Activity:
From the entries below, list each line with "region".

Records shown:
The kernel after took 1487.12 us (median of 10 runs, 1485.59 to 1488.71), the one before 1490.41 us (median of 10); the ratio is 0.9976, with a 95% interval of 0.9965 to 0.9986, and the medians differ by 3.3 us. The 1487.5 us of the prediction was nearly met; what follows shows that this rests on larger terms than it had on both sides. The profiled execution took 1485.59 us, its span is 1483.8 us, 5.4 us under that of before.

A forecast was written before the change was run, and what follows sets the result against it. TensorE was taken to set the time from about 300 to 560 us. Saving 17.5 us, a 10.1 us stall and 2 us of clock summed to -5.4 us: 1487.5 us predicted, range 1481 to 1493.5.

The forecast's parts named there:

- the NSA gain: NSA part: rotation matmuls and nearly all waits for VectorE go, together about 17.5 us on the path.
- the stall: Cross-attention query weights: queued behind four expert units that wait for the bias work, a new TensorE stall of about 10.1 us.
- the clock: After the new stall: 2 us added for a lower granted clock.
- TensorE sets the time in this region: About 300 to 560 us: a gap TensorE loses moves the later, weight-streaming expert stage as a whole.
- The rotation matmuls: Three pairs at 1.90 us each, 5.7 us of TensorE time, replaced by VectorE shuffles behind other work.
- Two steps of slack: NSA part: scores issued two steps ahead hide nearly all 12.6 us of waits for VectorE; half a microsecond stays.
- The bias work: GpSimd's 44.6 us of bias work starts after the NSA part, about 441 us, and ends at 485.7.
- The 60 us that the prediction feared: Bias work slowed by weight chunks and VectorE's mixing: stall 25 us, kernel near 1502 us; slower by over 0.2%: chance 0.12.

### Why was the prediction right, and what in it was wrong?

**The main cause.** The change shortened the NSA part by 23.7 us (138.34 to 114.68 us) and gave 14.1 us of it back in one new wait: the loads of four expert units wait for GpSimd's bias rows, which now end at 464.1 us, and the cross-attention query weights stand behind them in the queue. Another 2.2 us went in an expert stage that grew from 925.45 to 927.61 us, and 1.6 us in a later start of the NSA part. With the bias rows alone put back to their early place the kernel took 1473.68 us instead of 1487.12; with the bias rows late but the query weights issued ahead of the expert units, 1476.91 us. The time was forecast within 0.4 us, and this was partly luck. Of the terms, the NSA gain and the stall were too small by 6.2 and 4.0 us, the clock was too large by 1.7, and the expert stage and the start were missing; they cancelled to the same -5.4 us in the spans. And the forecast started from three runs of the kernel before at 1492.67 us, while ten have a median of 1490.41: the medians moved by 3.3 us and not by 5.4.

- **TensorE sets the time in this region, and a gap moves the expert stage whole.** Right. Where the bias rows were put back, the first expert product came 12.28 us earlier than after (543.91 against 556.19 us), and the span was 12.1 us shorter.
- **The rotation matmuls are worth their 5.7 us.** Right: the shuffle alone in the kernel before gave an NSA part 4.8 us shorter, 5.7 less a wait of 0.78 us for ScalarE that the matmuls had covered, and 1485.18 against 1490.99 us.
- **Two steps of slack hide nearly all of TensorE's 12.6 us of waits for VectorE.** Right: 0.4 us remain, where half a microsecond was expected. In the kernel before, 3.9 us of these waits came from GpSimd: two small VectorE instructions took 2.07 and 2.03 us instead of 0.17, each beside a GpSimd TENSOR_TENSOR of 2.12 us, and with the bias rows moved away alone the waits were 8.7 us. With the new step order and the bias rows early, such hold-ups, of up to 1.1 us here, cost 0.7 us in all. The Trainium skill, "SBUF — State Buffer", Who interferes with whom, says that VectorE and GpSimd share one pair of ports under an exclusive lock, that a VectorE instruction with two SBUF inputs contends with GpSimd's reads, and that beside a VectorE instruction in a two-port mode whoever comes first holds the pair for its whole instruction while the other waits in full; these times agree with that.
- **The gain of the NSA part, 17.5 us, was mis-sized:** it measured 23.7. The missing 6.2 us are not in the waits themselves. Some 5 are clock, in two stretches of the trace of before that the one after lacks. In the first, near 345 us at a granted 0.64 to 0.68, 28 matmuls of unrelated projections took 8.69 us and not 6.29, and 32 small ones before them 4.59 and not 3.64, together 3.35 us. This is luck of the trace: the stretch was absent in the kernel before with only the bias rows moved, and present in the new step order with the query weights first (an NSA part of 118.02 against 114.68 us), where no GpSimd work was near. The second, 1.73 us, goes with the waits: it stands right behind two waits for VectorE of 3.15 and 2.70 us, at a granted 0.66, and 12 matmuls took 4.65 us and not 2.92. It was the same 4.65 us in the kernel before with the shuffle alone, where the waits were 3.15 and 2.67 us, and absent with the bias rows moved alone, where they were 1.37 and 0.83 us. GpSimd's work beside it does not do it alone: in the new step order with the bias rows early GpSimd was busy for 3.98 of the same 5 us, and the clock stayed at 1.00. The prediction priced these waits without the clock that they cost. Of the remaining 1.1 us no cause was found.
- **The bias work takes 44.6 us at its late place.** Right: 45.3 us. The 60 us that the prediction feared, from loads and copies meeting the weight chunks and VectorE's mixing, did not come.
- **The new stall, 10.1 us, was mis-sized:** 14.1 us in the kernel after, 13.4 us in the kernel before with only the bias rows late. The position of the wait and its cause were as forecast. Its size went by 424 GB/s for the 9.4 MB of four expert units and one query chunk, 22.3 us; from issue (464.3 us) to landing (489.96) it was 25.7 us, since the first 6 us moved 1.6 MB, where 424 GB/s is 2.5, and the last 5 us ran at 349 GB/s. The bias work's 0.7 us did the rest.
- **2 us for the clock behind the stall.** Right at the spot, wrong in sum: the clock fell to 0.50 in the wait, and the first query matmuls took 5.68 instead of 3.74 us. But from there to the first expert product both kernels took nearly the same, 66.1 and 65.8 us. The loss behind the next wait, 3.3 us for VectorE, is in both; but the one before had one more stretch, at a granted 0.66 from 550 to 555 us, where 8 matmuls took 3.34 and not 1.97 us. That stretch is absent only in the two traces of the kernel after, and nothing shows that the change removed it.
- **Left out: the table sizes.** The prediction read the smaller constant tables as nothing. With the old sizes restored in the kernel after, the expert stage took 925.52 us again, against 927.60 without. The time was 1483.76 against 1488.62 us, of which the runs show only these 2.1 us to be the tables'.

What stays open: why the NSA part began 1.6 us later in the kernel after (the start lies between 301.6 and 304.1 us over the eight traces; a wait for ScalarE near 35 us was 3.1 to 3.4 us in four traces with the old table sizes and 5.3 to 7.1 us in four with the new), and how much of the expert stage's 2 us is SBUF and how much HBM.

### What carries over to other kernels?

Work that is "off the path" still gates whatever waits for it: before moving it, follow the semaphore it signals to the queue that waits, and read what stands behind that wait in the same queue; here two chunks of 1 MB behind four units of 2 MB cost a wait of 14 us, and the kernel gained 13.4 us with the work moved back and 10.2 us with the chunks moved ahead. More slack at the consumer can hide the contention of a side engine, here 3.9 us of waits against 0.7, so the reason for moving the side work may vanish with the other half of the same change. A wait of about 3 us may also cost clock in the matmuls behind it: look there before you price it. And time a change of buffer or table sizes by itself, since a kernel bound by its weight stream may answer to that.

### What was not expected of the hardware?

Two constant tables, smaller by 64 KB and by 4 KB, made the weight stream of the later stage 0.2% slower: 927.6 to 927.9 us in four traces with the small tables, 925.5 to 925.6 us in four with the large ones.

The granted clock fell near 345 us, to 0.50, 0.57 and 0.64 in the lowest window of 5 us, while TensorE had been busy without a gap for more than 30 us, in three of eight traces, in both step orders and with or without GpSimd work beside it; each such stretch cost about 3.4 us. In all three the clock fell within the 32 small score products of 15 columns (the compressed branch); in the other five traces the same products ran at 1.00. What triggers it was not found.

Answer box:
- TensorE sets the time in this region: About 300 to 560 us: a gap TensorE loses moves the later, weight-streaming expert stage as a whole.
- **TensorE sets the time in this region, and a gap moves the expert stage whole.** Right. Where the bias rows were put back, the first expert product came 12.28 us earlier than after (543.91 against 556.19 us), and the span was 12.1 us shorter.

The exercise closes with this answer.